Output the opening lines of the records exactly. End with the line that contains "MASK_VALUE = -1e30".
%%
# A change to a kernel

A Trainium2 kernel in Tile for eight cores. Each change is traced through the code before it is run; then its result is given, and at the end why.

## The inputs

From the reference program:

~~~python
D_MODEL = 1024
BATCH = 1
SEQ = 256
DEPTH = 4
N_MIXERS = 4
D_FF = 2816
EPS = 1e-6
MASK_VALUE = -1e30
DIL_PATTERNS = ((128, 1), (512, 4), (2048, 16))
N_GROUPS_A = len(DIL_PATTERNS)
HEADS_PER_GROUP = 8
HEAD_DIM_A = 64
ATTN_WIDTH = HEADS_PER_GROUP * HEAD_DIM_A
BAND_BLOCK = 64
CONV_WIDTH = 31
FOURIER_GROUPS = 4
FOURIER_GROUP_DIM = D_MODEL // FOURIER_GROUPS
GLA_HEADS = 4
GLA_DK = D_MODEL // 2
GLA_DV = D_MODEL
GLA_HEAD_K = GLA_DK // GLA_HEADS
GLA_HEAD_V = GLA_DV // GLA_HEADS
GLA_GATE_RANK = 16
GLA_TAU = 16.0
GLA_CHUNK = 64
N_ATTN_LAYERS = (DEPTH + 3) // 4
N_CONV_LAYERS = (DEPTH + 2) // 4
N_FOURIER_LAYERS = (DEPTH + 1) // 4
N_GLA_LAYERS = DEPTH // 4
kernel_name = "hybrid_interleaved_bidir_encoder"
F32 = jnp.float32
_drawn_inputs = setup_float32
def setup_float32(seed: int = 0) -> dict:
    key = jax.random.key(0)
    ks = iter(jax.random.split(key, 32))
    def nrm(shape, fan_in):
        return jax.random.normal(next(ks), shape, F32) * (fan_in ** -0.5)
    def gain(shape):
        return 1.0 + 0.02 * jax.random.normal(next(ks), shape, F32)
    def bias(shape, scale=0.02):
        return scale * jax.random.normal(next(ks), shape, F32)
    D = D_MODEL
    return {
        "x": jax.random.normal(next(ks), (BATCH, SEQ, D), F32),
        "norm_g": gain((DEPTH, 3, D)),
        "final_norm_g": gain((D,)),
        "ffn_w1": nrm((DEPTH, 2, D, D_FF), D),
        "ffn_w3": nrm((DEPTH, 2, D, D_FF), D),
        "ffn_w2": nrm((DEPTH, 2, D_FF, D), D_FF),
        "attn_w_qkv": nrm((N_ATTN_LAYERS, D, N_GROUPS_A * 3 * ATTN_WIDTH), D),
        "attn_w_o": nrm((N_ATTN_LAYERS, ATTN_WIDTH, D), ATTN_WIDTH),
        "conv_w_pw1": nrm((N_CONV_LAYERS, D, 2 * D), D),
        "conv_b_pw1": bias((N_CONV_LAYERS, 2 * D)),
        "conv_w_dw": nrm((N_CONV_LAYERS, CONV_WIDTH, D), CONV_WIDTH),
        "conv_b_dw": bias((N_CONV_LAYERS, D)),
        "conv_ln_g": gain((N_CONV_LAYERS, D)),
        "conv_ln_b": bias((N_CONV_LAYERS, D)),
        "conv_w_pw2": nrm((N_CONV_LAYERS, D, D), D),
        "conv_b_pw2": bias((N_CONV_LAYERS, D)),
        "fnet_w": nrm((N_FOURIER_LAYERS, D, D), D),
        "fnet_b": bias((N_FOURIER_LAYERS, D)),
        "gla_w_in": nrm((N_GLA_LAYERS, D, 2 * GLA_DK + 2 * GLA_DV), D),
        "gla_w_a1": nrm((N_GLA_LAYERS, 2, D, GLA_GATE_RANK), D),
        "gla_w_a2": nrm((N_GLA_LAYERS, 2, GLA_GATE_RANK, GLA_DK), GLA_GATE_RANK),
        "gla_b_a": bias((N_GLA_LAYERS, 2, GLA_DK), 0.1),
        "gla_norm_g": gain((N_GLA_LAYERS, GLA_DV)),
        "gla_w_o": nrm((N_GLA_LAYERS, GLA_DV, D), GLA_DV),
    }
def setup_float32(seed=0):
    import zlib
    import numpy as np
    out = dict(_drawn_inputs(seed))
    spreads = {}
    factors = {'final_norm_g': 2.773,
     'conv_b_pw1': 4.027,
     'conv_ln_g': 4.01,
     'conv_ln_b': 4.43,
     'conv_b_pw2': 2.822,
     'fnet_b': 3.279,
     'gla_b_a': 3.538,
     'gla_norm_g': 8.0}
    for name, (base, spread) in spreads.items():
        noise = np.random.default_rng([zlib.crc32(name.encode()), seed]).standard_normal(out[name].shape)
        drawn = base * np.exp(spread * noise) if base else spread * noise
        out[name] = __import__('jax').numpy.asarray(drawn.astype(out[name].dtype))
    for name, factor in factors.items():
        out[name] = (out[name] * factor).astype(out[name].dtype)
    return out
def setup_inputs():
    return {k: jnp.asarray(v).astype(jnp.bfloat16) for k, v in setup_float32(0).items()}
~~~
%%
*Worked solution*
# A change to a kernel

A Trainium2 kernel in Tile for eight cores. Each change is traced through the code before it is run; then its result is given, and at the end why.

## The inputs

From the reference program:

~~~python
D_MODEL = 1024
BATCH = 1
SEQ = 256
DEPTH = 4
N_MIXERS = 4
D_FF = 2816
EPS = 1e-6
MASK_VALUE = -1e30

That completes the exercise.